▶ [Problem details]: Your answer is the lines from the one that has "for name, (base, spread)" through the last line of the records below, retyped exactly and alone.

Records from a dataset:

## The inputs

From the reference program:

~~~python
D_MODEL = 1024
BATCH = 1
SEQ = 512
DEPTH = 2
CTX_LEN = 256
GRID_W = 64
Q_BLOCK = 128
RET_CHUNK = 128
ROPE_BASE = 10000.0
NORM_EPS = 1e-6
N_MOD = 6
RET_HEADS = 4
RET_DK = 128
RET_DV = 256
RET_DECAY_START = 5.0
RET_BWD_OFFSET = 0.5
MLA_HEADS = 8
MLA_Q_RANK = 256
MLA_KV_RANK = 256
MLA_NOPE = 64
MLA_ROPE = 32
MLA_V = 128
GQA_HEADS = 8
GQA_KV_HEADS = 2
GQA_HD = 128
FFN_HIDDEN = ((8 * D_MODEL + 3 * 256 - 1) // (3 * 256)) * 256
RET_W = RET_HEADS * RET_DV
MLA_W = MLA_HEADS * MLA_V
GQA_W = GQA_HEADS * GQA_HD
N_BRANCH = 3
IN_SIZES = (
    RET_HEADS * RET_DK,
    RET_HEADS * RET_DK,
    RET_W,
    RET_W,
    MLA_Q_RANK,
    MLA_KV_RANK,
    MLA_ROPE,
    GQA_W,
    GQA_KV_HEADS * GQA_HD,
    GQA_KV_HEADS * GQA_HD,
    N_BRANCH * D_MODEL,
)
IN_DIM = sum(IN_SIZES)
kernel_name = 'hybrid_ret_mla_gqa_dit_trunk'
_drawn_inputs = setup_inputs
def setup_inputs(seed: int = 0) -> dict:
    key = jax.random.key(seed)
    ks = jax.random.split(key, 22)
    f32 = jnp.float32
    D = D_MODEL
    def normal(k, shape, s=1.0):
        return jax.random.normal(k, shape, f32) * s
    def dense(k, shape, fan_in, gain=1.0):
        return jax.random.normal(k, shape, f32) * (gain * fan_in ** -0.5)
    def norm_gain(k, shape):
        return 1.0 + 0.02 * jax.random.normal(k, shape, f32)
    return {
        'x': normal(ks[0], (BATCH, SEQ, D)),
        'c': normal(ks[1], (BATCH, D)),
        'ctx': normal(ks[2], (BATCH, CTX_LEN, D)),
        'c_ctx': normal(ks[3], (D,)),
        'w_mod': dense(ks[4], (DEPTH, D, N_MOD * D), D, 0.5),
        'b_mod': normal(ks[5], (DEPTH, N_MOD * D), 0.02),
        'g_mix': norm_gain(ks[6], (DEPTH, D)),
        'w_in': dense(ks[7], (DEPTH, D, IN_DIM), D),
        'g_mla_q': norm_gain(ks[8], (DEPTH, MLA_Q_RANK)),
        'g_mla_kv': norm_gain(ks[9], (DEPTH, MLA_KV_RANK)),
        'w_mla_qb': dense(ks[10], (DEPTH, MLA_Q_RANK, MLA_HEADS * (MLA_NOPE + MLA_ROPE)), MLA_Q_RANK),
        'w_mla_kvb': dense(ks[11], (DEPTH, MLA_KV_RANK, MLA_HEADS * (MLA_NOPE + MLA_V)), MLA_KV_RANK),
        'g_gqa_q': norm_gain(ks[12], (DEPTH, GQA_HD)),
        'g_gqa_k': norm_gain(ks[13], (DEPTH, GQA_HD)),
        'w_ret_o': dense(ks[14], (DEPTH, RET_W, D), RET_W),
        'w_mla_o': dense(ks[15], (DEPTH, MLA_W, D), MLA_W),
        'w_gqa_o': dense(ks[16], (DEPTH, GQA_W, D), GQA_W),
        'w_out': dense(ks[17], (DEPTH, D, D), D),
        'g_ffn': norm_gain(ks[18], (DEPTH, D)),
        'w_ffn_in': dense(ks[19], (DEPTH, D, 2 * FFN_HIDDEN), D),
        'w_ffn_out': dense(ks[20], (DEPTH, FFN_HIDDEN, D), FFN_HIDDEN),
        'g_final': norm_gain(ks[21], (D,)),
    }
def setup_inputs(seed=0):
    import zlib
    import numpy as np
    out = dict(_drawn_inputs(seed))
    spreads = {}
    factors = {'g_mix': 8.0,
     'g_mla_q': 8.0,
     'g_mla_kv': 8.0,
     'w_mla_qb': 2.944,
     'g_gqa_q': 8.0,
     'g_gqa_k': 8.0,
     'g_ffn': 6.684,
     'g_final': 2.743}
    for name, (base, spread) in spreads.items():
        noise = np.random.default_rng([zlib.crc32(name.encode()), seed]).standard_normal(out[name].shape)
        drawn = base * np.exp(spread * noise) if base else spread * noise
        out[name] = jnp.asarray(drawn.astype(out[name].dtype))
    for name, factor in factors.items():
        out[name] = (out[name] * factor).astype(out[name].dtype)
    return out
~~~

▶ [Answer below]:
    for name, (base, spread) in spreads.items():
        noise = np.random.default_rng([zlib.crc32(name.encode()), seed]).standard_normal(out[name].shape)
        drawn = base * np.exp(spread * noise) if base else spread * noise
        out[name] = jnp.asarray(drawn.astype(out[name].dtype))
    for name, factor in factors.items():
        out[name] = (out[name] * factor).astype(out[name].dtype)
    return out
~~~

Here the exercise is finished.